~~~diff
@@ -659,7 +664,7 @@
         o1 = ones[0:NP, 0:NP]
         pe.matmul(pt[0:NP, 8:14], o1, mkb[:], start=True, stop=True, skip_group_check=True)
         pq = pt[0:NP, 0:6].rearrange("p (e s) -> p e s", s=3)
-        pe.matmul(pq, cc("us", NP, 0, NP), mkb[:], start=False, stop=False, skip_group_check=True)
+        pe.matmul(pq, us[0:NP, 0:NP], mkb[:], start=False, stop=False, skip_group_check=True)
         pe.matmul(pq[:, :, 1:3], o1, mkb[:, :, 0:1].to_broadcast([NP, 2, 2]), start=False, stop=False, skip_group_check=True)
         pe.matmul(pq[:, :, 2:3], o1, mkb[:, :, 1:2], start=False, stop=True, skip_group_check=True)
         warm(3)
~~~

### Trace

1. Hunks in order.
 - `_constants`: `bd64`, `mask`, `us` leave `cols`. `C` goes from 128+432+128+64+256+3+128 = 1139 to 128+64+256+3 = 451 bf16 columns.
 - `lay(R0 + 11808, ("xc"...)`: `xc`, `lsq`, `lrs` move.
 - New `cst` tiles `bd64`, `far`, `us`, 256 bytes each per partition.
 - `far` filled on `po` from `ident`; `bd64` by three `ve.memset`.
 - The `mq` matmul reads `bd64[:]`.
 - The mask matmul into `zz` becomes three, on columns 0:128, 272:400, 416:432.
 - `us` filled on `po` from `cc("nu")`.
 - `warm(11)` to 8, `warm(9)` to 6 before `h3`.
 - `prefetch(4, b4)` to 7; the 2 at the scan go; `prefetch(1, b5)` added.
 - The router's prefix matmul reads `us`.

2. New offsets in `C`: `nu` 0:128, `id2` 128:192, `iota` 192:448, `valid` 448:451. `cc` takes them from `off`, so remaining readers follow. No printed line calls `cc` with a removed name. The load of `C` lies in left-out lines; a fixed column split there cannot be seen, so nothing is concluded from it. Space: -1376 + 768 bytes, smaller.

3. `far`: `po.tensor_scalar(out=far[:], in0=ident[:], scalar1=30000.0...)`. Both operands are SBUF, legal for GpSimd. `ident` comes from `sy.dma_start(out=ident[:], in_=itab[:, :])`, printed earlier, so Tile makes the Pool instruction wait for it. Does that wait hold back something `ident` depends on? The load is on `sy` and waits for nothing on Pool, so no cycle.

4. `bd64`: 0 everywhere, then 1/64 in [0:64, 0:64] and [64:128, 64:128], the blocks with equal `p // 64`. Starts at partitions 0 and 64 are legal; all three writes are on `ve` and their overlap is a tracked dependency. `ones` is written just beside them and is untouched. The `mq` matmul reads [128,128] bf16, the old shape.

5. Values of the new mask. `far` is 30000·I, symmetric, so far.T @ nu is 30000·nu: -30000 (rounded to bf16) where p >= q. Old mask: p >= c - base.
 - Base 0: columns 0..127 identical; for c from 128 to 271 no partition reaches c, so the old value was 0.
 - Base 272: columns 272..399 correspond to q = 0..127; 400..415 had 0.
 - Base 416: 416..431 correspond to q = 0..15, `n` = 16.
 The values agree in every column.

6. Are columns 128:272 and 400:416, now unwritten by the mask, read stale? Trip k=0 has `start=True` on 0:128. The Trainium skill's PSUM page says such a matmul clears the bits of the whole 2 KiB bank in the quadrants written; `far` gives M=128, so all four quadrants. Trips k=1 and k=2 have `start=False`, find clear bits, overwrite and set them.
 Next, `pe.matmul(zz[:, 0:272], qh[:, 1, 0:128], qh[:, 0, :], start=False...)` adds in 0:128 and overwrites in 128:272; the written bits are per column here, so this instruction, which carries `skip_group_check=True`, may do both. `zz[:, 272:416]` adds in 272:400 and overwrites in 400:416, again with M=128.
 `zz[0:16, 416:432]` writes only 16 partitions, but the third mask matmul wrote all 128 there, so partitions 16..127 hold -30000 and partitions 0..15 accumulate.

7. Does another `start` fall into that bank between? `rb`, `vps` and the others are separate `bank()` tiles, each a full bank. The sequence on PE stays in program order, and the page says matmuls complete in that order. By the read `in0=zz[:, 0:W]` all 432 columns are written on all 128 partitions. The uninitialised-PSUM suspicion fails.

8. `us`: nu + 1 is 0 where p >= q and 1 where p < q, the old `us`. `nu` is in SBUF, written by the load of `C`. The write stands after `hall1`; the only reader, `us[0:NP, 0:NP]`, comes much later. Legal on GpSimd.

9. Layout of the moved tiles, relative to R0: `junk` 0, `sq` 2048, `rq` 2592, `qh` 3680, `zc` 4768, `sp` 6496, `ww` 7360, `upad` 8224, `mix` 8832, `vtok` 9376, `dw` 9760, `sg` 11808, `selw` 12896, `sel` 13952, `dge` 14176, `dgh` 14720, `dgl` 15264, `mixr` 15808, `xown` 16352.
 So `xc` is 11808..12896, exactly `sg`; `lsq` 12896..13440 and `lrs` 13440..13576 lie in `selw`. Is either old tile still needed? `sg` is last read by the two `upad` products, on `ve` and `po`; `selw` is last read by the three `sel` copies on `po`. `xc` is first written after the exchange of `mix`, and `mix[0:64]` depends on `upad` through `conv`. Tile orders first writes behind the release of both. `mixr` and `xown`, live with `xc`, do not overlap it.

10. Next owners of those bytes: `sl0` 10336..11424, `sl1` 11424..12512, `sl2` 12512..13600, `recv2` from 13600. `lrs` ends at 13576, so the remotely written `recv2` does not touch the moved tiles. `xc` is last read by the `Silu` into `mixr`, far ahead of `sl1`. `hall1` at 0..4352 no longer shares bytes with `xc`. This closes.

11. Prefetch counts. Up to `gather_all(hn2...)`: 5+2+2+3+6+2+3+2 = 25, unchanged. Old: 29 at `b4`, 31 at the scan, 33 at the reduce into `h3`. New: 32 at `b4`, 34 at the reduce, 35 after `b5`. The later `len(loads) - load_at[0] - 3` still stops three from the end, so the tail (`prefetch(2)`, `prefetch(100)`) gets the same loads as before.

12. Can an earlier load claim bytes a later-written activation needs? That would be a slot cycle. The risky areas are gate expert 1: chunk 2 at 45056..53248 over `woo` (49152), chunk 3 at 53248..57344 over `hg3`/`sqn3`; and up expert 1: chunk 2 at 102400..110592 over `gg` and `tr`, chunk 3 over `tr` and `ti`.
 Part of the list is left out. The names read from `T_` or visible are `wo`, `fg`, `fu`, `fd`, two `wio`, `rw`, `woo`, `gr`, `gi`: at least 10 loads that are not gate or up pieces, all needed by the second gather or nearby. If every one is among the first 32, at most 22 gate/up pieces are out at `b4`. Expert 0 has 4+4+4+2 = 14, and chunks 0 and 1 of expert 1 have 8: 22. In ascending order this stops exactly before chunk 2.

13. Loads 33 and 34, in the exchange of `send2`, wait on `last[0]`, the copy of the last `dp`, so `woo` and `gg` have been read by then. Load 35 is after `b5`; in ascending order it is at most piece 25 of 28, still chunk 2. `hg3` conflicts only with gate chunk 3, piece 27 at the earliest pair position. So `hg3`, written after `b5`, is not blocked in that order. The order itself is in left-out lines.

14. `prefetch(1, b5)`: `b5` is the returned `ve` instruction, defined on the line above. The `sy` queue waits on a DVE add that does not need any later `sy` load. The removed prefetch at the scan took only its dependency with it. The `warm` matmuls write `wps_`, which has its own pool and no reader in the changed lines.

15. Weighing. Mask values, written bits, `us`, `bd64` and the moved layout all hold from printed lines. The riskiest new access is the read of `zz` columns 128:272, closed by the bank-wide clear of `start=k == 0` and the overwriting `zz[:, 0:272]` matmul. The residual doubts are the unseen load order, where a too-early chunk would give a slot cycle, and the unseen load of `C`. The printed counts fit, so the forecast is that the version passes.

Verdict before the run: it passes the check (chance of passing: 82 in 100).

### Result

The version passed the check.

Exercise details: Out of the data above, set down the lines from the one with "Part of the" to the one with "the changed lines.", both included, exactly as written and with no additions.

The answer:
 Part of the list is left out. The names read from `T_` or visible are `wo`, `fg`, `fu`, `fd`, two `wio`, `rw`, `woo`, `gr`, `gi`: at least 10 loads that are not gate or up pieces, all needed by the second gather or nearby. If every one is among the first 32, at most 22 gate/up pieces are out at `b4`. Expert 0 has 4+4+4+2 = 14, and chunks 0 and 1 of expert 1 have 8: 22. In ascending order this stops exactly before chunk 2.

13. Loads 33 and 34, in the exchange of `send2`, wait on `last[0]`, the copy of the last `dp`, so `woo` and `gg` have been read by then. Load 35 is after `b5`; in ascending order it is at most piece 25 of 28, still chunk 2. `hg3` conflicts only with gate chunk 3, piece 27 at the earliest pair position. So `hg3`, written after `b5`, is not blocked in that order. The order itself is in left-out lines.

14. `prefetch(1, b5)`: `b5` is the returned `ve` instruction, defined on the line above. The `sy` queue waits on a DVE add that does not need any later `sy` load. The removed prefetch at the scan took only its dependency with it. The `warm` matmuls write `wps_`, which has its own pool and no reader in the changed lines.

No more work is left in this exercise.